First find the line with "- VectorE would" in the entries below, then set down exactly every line through the line with "The main cause", that line included.

Source records »

■ ■ ■ ■

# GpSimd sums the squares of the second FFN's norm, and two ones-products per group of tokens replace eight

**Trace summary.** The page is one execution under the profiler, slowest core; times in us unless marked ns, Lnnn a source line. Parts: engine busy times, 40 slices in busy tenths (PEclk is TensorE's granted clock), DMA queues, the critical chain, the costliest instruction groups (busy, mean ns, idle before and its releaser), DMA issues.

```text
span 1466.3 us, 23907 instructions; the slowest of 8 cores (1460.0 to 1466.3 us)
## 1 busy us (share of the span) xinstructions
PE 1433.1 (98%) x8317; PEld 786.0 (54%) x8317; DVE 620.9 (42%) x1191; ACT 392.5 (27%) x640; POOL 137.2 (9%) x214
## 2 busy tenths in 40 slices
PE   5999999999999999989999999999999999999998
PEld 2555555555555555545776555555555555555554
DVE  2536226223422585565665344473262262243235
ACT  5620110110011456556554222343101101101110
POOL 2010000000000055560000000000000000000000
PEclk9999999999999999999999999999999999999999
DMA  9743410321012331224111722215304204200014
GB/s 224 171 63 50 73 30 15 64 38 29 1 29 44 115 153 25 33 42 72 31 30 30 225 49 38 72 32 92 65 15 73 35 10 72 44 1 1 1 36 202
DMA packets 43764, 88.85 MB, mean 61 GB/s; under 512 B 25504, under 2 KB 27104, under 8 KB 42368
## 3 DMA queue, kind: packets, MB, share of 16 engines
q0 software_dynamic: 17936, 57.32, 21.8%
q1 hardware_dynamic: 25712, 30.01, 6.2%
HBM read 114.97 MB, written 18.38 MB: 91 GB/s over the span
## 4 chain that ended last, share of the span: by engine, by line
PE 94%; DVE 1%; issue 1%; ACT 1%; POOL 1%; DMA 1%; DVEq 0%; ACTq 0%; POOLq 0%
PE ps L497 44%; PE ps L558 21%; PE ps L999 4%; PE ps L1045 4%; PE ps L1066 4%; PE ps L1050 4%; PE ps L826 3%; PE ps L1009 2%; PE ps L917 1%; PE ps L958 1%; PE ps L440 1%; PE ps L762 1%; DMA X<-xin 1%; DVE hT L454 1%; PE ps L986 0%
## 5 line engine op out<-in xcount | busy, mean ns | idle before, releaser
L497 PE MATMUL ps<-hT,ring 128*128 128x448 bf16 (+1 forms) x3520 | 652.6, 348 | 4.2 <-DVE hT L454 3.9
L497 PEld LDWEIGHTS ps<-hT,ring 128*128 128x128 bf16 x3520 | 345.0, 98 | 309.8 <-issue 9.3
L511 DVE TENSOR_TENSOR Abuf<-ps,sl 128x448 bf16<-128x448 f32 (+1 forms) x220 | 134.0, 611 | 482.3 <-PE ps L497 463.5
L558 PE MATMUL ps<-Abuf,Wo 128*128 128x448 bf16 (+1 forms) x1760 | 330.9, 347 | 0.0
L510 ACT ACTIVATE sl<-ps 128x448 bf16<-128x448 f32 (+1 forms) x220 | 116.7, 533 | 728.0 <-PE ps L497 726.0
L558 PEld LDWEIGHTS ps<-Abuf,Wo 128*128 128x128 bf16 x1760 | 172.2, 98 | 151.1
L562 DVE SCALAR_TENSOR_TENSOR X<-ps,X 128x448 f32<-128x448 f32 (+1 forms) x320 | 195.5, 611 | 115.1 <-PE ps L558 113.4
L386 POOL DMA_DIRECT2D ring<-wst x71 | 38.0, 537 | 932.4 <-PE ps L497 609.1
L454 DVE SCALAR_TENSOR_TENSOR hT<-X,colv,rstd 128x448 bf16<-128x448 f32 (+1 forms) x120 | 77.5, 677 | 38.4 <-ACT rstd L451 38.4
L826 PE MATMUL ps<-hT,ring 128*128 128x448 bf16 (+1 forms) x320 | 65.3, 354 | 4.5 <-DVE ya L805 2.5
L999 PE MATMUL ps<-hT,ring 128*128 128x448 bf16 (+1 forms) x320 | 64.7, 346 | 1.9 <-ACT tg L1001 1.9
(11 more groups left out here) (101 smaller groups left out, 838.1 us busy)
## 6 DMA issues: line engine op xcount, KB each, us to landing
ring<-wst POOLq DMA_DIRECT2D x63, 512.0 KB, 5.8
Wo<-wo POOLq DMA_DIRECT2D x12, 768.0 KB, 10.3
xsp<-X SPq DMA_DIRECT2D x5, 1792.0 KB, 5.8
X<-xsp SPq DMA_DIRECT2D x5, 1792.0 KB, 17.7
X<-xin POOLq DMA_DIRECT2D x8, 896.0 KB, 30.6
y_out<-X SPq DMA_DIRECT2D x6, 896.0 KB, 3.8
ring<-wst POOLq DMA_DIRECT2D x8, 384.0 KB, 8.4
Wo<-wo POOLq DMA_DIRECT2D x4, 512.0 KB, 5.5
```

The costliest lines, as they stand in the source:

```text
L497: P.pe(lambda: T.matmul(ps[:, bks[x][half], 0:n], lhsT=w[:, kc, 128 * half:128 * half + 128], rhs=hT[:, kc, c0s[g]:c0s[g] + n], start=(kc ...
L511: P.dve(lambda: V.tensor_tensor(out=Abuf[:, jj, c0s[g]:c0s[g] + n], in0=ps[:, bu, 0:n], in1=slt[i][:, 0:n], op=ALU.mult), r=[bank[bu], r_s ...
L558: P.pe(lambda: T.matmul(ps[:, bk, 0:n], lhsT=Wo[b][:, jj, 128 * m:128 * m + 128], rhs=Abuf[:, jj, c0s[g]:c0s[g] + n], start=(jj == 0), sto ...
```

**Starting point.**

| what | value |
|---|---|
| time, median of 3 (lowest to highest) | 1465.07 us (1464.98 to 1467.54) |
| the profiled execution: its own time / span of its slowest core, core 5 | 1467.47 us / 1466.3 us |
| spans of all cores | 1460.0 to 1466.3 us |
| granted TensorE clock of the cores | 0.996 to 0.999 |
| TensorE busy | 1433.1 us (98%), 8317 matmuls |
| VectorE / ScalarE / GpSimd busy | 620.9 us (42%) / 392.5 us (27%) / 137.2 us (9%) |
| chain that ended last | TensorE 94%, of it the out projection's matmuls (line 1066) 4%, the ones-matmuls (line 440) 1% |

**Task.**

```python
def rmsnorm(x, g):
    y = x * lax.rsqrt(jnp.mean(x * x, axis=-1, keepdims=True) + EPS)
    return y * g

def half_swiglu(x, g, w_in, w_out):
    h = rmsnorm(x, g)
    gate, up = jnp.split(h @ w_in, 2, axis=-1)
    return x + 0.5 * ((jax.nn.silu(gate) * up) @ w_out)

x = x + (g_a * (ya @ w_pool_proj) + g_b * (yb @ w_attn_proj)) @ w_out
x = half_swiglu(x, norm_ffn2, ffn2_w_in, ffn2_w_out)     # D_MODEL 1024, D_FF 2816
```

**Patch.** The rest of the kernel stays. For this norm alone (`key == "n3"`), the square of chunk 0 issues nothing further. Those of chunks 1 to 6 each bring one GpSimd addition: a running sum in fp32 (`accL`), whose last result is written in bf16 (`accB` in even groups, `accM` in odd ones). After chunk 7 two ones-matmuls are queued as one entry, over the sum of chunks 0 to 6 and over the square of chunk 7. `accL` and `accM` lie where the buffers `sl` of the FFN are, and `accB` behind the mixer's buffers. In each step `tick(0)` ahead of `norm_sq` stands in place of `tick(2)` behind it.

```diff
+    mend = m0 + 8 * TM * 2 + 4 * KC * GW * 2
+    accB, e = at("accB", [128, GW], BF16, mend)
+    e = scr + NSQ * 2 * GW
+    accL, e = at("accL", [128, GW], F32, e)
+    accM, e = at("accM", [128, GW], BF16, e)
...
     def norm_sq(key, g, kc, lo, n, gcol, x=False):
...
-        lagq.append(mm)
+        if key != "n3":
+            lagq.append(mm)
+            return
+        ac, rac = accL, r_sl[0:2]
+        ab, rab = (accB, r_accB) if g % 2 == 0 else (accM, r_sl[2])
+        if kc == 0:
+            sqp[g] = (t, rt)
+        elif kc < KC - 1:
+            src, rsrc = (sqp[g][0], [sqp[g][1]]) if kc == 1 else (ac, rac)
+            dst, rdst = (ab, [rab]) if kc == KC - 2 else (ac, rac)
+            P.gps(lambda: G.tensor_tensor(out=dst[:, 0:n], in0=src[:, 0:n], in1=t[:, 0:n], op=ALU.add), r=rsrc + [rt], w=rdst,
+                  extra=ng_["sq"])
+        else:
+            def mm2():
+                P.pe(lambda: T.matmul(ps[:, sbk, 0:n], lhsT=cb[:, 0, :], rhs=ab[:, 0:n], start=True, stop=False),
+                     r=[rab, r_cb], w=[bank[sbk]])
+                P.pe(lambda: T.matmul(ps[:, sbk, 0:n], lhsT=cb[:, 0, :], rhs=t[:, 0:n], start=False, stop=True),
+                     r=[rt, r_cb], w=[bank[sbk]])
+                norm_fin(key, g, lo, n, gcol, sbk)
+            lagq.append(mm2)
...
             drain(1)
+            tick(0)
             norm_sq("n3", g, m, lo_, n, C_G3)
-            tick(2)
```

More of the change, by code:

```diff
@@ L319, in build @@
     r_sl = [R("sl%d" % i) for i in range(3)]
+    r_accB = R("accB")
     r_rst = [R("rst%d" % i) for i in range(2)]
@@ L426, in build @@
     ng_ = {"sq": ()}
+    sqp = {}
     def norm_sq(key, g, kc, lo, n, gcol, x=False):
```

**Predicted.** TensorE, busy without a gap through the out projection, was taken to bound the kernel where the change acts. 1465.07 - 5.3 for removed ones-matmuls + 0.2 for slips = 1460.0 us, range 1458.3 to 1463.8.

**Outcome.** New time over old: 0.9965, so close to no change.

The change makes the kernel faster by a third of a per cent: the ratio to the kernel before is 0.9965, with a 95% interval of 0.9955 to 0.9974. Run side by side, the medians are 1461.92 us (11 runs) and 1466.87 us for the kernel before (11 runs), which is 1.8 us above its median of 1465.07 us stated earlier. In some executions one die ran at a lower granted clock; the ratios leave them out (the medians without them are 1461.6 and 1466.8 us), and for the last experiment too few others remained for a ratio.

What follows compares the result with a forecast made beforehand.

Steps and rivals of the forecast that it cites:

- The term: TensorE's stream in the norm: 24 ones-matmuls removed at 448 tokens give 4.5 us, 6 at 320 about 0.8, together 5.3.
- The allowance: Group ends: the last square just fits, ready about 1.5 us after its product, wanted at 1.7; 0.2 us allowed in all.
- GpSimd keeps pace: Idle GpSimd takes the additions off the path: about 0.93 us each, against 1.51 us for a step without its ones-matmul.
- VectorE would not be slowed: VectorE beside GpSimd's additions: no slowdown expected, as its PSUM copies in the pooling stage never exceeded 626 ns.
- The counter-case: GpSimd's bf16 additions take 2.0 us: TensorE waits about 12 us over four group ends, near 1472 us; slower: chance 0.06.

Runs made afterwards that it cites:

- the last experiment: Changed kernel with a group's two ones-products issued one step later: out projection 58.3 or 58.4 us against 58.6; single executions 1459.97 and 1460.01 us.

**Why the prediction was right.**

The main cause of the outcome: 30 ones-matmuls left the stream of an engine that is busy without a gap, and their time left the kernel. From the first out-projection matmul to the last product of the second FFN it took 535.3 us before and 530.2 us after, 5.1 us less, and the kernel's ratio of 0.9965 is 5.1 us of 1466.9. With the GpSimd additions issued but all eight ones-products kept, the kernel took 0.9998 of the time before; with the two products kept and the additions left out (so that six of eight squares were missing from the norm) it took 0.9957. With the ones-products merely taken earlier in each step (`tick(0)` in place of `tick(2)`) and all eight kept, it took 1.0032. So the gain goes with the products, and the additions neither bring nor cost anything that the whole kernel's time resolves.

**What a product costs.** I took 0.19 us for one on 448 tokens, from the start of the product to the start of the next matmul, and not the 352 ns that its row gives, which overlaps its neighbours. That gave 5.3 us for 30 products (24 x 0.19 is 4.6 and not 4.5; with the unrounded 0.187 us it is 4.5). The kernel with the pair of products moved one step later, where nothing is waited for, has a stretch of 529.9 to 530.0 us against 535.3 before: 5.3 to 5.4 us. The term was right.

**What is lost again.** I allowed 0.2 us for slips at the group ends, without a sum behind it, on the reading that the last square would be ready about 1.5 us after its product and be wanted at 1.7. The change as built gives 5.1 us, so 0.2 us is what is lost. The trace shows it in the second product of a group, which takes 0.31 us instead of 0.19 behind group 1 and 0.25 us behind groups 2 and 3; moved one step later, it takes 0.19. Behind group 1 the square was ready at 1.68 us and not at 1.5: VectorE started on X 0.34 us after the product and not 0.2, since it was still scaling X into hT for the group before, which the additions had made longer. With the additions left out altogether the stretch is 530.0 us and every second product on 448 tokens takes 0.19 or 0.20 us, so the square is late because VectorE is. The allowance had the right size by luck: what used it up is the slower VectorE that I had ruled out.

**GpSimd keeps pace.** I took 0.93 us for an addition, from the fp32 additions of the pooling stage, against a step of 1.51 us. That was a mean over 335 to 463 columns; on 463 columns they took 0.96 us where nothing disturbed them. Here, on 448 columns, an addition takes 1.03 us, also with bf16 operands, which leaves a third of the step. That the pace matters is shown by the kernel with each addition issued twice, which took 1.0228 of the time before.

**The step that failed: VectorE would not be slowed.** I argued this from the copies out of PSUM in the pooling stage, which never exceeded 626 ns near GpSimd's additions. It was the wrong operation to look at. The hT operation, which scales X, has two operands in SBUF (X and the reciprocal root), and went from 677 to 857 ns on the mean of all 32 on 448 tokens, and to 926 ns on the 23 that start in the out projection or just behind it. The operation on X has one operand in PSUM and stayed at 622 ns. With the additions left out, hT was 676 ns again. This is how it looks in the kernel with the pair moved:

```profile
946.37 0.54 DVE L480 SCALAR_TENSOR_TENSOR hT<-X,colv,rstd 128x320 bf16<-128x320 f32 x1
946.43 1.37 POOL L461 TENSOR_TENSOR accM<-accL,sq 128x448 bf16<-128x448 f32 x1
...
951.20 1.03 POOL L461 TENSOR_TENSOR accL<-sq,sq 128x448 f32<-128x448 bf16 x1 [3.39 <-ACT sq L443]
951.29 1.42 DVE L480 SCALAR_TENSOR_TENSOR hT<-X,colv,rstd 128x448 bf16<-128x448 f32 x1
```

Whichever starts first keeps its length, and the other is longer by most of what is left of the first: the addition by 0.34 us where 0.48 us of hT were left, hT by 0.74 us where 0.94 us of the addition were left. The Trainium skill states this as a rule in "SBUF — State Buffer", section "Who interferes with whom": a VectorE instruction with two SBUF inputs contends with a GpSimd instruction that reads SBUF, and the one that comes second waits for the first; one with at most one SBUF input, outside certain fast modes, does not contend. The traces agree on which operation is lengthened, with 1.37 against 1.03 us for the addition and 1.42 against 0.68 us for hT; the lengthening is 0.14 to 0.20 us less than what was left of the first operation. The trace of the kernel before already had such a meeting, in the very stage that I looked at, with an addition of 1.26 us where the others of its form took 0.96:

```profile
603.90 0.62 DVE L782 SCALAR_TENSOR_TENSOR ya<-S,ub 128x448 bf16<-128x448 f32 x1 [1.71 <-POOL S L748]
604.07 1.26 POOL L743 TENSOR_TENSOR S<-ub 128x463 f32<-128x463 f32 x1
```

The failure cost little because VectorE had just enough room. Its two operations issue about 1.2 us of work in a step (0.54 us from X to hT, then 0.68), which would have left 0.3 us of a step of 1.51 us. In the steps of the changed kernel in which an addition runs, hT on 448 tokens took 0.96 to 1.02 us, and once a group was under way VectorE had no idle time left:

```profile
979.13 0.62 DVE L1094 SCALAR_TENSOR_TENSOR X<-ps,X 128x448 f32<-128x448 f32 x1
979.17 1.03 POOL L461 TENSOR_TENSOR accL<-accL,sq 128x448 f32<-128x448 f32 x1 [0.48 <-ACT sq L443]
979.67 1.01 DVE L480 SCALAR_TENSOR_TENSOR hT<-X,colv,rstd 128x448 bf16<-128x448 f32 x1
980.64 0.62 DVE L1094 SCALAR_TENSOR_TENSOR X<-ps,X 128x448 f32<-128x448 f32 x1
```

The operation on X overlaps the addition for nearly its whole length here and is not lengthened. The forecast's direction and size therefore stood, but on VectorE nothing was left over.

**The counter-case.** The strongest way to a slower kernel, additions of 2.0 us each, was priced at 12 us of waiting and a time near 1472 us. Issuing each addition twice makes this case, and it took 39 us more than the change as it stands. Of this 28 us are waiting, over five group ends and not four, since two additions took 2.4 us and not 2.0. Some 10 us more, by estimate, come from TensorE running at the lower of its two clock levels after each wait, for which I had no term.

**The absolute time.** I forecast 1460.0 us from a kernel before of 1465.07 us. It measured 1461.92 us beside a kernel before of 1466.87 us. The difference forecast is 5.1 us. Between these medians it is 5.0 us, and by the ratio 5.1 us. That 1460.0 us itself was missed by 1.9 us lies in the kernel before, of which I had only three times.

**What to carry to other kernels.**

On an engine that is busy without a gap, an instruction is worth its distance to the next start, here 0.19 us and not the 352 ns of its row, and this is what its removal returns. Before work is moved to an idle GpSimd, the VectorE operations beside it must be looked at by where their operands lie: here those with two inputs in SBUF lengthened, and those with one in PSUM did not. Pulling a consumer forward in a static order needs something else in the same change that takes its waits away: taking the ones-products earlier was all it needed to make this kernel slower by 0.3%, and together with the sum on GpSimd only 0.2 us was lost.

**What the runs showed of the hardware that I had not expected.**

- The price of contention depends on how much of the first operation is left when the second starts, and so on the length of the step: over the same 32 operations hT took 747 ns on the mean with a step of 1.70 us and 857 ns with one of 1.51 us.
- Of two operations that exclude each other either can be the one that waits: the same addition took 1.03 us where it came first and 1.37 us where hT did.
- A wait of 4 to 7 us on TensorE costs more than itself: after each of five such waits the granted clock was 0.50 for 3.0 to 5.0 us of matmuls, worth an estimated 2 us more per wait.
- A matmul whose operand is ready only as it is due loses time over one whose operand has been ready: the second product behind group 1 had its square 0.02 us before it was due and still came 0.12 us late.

■ ■ ■ ■

Your response »
- VectorE would not be slowed: VectorE beside GpSimd's additions: no slowdown expected, as its PSUM copies in the pooling stage never exceeded 626 ns.
- The counter-case: GpSimd's bf16 additions take 2.0 us: TensorE waits about 12 us over four group ends, near 1472 us; slower: chance 0.06.

Runs made afterwards that it cites:

- the last experiment: Changed kernel with a group's two ones-products issued one step later: out projection 58.3 or 58.4 us against 58.6; single executions 1459.97 and 1460.01 us.

**Why the prediction was right.**

The main cause of the outcome: 30 ones-matmuls left the stream of an engine that is busy without a gap, and their time left the kernel. From the first out-projection matmul to the last product of the second FFN it took 535.3 us before and 530.2 us after, 5.1 us less, and the kernel's ratio of 0.9965 is 5.1 us of 1466.9. With the GpSimd additions issued but all eight ones-products kept, the kernel took 0.9998 of the time before; with the two products kept and the additions left out (so that six of eight squares were missing from the norm) it took 0.9957. With the ones-products merely taken earlier in each step (`tick(0)` in place of `tick(2)`) and all eight kept, it took 1.0032. So the gain goes with the products, and the additions neither bring nor cost anything that the whole kernel's time resolves.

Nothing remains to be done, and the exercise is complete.